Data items
--- --- ---

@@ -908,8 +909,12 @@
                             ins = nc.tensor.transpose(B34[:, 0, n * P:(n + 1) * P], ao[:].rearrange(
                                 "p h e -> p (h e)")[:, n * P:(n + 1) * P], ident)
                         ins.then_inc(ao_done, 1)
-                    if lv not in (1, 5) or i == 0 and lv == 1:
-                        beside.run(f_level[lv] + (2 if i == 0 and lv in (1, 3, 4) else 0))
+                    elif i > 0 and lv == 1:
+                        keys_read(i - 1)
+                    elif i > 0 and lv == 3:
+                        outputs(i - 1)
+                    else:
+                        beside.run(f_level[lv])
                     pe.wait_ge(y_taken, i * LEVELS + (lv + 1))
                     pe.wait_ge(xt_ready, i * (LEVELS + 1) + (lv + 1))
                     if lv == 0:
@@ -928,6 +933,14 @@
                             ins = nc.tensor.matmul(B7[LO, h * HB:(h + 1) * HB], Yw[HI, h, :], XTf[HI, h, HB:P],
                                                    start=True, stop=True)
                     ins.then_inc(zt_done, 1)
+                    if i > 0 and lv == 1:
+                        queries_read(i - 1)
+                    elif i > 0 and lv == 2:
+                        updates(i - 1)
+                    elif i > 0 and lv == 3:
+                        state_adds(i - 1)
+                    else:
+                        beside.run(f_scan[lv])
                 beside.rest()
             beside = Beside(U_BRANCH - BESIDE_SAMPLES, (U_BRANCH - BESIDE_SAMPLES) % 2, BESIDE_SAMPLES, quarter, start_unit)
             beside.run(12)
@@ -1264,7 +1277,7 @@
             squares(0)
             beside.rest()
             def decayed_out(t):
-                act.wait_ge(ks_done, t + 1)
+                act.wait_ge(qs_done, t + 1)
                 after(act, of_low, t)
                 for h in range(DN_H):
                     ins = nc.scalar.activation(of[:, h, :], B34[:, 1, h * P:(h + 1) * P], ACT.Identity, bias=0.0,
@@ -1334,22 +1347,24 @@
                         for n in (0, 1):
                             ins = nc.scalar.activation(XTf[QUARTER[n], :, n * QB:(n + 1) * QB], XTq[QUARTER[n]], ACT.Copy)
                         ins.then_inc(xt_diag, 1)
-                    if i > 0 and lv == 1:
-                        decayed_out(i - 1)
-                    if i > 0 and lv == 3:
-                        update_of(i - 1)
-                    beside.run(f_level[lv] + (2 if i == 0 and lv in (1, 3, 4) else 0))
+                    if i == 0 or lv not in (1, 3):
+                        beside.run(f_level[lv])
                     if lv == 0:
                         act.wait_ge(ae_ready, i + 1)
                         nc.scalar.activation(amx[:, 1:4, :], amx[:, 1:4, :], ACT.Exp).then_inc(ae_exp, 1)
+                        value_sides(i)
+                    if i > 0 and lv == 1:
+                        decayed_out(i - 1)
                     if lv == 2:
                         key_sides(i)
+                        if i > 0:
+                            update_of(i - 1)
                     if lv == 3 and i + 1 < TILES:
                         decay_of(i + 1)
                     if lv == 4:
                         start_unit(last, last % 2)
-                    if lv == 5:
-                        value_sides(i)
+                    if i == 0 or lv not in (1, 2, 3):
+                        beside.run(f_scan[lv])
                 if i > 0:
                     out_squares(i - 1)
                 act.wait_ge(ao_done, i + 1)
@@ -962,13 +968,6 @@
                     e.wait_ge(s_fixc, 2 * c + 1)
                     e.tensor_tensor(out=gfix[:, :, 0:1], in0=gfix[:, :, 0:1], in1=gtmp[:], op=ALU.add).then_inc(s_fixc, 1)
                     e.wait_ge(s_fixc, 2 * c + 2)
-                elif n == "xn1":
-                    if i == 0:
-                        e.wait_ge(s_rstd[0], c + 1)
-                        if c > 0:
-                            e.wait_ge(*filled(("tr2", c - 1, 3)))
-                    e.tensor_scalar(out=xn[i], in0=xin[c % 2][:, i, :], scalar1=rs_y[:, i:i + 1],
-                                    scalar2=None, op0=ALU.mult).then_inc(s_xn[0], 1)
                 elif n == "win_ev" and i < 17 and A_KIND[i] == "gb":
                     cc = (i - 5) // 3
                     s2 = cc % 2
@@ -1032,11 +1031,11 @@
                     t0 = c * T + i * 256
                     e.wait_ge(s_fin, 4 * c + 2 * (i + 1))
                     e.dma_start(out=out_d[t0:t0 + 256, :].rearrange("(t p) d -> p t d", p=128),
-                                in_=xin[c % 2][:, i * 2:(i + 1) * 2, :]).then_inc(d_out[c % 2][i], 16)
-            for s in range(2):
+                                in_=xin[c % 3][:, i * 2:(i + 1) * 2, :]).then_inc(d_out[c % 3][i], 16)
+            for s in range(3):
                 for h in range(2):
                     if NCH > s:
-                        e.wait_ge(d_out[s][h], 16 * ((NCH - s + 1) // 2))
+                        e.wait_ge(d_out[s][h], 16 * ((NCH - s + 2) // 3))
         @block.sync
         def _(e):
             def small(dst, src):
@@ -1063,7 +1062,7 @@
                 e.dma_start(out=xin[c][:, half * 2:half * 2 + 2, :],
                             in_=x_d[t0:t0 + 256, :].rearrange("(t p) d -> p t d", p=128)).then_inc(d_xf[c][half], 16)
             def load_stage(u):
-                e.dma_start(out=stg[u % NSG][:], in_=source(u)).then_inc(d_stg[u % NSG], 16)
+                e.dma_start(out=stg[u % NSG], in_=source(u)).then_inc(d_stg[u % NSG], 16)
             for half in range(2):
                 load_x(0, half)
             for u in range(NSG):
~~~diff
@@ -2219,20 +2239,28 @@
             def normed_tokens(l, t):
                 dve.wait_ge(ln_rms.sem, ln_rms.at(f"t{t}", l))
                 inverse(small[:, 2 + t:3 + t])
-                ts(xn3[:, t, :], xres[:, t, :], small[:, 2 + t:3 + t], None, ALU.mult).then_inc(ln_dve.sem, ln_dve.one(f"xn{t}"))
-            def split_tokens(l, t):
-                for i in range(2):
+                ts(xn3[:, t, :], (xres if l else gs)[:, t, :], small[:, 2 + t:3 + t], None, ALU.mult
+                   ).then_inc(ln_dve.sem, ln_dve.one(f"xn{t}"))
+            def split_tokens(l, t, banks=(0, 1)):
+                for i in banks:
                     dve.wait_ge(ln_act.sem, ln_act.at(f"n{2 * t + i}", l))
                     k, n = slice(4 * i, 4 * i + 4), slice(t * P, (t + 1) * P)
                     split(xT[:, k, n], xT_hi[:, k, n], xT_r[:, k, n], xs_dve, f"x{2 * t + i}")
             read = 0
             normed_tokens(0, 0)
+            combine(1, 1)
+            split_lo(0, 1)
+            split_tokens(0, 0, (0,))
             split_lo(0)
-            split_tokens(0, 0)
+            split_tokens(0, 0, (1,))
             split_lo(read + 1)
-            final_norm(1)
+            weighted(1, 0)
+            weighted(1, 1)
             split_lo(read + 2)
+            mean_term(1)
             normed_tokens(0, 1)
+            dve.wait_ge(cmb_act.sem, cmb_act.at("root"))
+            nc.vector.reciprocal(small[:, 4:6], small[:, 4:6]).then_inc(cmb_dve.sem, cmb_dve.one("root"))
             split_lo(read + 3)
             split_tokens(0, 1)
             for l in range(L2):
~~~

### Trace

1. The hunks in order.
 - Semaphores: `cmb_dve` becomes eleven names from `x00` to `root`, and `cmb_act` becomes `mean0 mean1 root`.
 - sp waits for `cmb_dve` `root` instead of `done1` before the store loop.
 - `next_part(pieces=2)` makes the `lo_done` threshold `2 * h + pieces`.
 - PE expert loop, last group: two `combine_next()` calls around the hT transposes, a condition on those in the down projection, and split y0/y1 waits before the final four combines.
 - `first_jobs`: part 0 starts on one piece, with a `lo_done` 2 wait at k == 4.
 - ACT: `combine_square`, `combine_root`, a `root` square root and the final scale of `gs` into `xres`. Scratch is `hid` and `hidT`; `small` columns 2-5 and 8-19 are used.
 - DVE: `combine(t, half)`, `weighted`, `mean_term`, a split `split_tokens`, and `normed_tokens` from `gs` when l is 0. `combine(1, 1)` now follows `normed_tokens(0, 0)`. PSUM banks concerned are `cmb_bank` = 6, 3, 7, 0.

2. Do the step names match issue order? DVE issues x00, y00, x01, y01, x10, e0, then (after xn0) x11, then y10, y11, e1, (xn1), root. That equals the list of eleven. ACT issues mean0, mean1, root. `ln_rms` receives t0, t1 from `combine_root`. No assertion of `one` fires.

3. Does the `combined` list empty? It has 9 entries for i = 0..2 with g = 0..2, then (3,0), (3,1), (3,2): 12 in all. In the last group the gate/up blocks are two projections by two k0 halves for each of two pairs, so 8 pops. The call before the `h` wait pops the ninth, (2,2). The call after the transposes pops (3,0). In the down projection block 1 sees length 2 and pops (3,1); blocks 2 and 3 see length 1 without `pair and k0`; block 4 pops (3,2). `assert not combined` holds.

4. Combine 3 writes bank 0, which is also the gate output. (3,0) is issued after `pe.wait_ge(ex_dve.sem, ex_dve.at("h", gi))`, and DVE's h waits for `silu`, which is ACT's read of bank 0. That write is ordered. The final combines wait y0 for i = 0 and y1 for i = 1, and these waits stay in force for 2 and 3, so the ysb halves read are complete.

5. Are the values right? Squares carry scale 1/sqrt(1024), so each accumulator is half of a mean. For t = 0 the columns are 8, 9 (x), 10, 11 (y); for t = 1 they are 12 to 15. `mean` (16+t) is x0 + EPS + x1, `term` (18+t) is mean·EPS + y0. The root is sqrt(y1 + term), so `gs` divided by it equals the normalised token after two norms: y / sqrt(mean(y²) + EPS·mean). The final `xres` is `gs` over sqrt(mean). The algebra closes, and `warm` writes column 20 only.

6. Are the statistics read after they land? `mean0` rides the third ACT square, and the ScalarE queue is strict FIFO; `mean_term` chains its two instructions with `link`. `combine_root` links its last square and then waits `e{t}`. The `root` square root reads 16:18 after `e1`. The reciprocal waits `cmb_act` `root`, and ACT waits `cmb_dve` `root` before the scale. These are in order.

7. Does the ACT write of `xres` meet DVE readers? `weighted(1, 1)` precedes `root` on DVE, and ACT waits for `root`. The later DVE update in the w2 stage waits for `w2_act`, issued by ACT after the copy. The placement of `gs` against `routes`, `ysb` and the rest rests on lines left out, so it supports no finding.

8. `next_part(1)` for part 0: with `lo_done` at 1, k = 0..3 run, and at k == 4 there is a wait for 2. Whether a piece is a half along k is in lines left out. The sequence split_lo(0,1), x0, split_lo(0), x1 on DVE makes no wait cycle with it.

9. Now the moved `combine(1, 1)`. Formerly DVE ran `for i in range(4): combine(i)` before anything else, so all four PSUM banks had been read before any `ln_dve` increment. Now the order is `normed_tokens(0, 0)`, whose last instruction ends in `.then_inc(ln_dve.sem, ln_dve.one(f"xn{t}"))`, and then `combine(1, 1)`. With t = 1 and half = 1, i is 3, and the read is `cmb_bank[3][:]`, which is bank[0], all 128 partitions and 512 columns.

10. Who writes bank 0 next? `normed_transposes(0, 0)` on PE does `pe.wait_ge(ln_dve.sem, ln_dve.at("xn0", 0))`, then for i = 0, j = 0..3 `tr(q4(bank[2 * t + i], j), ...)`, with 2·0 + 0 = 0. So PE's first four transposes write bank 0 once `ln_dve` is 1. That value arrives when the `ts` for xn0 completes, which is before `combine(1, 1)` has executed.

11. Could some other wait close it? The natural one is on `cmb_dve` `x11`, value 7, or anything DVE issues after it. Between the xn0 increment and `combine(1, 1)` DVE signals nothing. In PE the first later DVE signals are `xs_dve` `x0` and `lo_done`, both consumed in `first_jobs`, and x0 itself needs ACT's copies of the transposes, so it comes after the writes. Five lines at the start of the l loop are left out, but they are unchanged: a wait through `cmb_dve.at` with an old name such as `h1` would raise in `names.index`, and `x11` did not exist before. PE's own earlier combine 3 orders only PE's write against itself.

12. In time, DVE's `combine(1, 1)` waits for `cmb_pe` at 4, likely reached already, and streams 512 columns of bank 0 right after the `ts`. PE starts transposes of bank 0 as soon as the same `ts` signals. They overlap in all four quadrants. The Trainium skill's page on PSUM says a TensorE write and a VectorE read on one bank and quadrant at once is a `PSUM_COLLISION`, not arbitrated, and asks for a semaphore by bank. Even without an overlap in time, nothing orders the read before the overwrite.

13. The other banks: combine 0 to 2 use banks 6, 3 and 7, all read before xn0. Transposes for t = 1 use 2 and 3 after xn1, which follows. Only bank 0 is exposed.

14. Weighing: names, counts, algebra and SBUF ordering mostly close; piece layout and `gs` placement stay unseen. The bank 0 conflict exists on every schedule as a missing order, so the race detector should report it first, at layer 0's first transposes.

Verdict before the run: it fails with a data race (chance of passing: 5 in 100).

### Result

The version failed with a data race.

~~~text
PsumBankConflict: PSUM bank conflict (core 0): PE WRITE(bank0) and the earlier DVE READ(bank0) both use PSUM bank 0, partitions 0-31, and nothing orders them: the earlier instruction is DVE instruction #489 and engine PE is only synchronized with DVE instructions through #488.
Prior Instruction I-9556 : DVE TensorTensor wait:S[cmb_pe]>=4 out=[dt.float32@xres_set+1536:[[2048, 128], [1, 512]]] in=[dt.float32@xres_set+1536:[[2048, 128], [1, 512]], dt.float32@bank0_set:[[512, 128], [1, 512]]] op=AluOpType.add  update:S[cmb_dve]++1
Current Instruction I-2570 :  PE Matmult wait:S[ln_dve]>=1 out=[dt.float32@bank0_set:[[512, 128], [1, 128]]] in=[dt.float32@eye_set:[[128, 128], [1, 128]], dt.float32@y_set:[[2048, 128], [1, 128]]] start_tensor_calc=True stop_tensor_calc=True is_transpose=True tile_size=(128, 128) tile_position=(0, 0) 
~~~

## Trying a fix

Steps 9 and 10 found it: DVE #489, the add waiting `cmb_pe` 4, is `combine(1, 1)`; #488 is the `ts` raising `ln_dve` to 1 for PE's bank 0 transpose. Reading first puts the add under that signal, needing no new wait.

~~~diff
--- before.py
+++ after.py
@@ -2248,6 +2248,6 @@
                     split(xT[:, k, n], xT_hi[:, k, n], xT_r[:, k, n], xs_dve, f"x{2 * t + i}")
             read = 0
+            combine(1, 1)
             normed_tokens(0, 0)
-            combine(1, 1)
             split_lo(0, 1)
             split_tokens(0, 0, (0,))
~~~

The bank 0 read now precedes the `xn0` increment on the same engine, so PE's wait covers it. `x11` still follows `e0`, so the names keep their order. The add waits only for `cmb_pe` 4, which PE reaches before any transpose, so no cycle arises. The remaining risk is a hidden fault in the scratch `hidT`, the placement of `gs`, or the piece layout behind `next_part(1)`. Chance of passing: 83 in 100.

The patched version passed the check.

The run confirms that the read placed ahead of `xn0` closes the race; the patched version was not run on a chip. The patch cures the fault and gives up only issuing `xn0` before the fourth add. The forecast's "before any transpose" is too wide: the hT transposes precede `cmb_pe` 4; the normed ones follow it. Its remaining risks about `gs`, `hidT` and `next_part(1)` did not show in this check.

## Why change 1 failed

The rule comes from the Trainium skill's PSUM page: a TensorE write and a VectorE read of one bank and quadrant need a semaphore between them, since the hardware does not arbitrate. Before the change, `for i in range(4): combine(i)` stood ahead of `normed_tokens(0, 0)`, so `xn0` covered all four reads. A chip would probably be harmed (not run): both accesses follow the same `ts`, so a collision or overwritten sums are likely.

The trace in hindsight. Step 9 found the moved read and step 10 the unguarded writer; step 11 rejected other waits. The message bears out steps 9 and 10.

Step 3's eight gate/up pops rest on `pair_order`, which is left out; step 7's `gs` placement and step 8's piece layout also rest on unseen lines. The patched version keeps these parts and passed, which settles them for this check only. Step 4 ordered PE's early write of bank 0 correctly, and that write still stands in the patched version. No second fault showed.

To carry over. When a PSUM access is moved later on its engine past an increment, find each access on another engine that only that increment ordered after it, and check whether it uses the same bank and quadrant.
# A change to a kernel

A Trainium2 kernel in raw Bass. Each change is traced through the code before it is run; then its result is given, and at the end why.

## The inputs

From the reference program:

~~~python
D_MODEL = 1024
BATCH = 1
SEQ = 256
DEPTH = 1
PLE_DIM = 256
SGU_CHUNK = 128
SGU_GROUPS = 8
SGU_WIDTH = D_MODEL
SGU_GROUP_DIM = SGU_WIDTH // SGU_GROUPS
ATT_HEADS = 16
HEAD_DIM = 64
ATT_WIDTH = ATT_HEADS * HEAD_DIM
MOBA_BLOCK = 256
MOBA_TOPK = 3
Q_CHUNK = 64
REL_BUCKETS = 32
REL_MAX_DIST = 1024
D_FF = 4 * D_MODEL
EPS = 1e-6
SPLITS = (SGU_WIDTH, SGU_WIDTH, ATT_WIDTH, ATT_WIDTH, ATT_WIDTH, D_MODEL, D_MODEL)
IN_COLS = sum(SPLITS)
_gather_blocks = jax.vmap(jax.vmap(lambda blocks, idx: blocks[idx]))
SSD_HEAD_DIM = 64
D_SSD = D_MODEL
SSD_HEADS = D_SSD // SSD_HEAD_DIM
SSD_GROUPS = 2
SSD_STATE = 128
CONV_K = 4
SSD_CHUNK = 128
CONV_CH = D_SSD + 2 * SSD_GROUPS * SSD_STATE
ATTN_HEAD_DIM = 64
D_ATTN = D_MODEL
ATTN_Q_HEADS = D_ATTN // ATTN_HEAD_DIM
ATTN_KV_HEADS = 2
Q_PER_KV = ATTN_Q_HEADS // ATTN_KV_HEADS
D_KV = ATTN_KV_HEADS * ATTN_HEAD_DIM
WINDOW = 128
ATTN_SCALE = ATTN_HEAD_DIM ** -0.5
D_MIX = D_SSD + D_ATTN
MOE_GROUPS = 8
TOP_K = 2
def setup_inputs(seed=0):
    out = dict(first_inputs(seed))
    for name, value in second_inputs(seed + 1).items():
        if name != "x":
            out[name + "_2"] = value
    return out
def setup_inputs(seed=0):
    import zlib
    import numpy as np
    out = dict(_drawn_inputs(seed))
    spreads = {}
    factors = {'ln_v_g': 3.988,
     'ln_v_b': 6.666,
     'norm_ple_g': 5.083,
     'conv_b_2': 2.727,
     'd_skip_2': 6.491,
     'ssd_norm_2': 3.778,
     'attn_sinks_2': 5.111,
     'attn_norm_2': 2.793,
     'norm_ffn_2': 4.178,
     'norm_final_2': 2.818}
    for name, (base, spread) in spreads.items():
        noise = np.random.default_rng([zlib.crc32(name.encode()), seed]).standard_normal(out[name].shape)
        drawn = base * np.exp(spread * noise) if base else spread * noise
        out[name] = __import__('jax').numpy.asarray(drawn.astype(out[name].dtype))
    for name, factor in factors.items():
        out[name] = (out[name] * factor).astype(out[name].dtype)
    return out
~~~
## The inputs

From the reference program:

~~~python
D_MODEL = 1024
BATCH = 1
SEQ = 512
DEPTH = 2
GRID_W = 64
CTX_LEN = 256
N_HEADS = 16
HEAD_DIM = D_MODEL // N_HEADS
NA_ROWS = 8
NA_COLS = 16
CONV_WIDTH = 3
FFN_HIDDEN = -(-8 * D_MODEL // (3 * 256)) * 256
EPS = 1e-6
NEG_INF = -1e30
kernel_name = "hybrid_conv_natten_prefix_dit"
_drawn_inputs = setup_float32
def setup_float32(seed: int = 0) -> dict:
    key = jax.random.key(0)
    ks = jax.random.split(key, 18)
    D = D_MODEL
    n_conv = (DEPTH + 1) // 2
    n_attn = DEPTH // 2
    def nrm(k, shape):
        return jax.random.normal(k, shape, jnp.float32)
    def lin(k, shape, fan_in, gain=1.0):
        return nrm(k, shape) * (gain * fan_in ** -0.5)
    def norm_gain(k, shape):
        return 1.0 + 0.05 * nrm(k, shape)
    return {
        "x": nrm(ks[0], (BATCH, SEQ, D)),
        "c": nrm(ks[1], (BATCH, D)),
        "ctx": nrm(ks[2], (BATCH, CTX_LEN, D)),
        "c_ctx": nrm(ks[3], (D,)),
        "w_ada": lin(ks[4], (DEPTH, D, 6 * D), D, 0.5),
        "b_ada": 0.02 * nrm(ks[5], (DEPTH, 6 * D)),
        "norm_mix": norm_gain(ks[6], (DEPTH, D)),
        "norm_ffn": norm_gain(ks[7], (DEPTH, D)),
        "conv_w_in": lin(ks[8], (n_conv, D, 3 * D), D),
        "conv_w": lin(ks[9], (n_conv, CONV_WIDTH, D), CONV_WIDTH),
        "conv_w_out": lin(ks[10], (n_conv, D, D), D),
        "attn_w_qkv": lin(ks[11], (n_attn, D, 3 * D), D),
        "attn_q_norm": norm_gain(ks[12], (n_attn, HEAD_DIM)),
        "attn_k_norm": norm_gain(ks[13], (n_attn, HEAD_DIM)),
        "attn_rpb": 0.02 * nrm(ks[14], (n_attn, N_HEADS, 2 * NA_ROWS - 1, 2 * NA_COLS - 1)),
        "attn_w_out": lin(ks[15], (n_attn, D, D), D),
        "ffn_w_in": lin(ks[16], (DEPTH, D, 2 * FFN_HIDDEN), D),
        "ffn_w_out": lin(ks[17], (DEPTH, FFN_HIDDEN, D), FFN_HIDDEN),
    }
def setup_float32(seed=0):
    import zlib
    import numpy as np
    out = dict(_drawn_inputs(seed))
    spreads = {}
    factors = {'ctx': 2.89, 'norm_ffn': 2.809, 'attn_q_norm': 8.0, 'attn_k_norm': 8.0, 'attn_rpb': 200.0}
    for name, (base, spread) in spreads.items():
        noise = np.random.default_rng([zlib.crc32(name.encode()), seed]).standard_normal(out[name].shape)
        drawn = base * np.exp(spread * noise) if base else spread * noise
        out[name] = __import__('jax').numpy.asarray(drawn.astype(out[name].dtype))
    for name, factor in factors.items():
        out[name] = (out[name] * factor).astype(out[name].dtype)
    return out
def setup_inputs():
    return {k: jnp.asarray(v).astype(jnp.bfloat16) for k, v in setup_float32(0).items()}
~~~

--- --- ---

EXERCISE INSTRUCTIONS.
When you reach the line with "PSUM banks concerned" in the records above, start writing out lines exactly, and stop once the line with "5. Are the values" has been written; include nothing else.

EXPECTED ANSWER.
 - DVE: `combine(t, half)`, `weighted`, `mean_term`, a split `split_tokens`, and `normed_tokens` from `gs` when l is 0. `combine(1, 1)` now follows `normed_tokens(0, 0)`. PSUM banks concerned are `cmb_bank` = 6, 3, 7, 0.

2. Do the step names match issue order? DVE issues x00, y00, x01, y01, x10, e0, then (after xn0) x11, then y10, y11, e1, (xn1), root. That equals the list of eleven. ACT issues mean0, mean1, root. `ln_rms` receives t0, t1 from `combine_root`. No assertion of `one` fires.

3. Does the `combined` list empty? It has 9 entries for i = 0..2 with g = 0..2, then (3,0), (3,1), (3,2): 12 in all. In the last group the gate/up blocks are two projections by two k0 halves for each of two pairs, so 8 pops. The call before the `h` wait pops the ninth, (2,2). The call after the transposes pops (3,0). In the down projection block 1 sees length 2 and pops (3,1); blocks 2 and 3 see length 1 without `pair and k0`; block 4 pops (3,2). `assert not combined` holds.

4. Combine 3 writes bank 0, which is also the gate output. (3,0) is issued after `pe.wait_ge(ex_dve.sem, ex_dve.at("h", gi))`, and DVE's h waits for `silu`, which is ACT's read of bank 0. That write is ordered. The final combines wait y0 for i = 0 and y1 for i = 1, and these waits stay in force for 2 and 3, so the ysb halves read are complete.

5. Are the values right? Squares carry scale 1/sqrt(1024), so each accumulator is half of a mean. For t = 0 the columns are 8, 9 (x), 10, 11 (y); for t = 1 they are 12 to 15. `mean` (16+t) is x0 + EPS + x1, `term` (18+t) is mean·EPS + y0. The root is sqrt(y1 + term), so `gs` divided by it equals the normalised token after two norms: y / sqrt(mean(y²) + EPS·mean). The final `xres` is `gs` over sqrt(mean). The algebra closes, and `warm` writes column 20 only.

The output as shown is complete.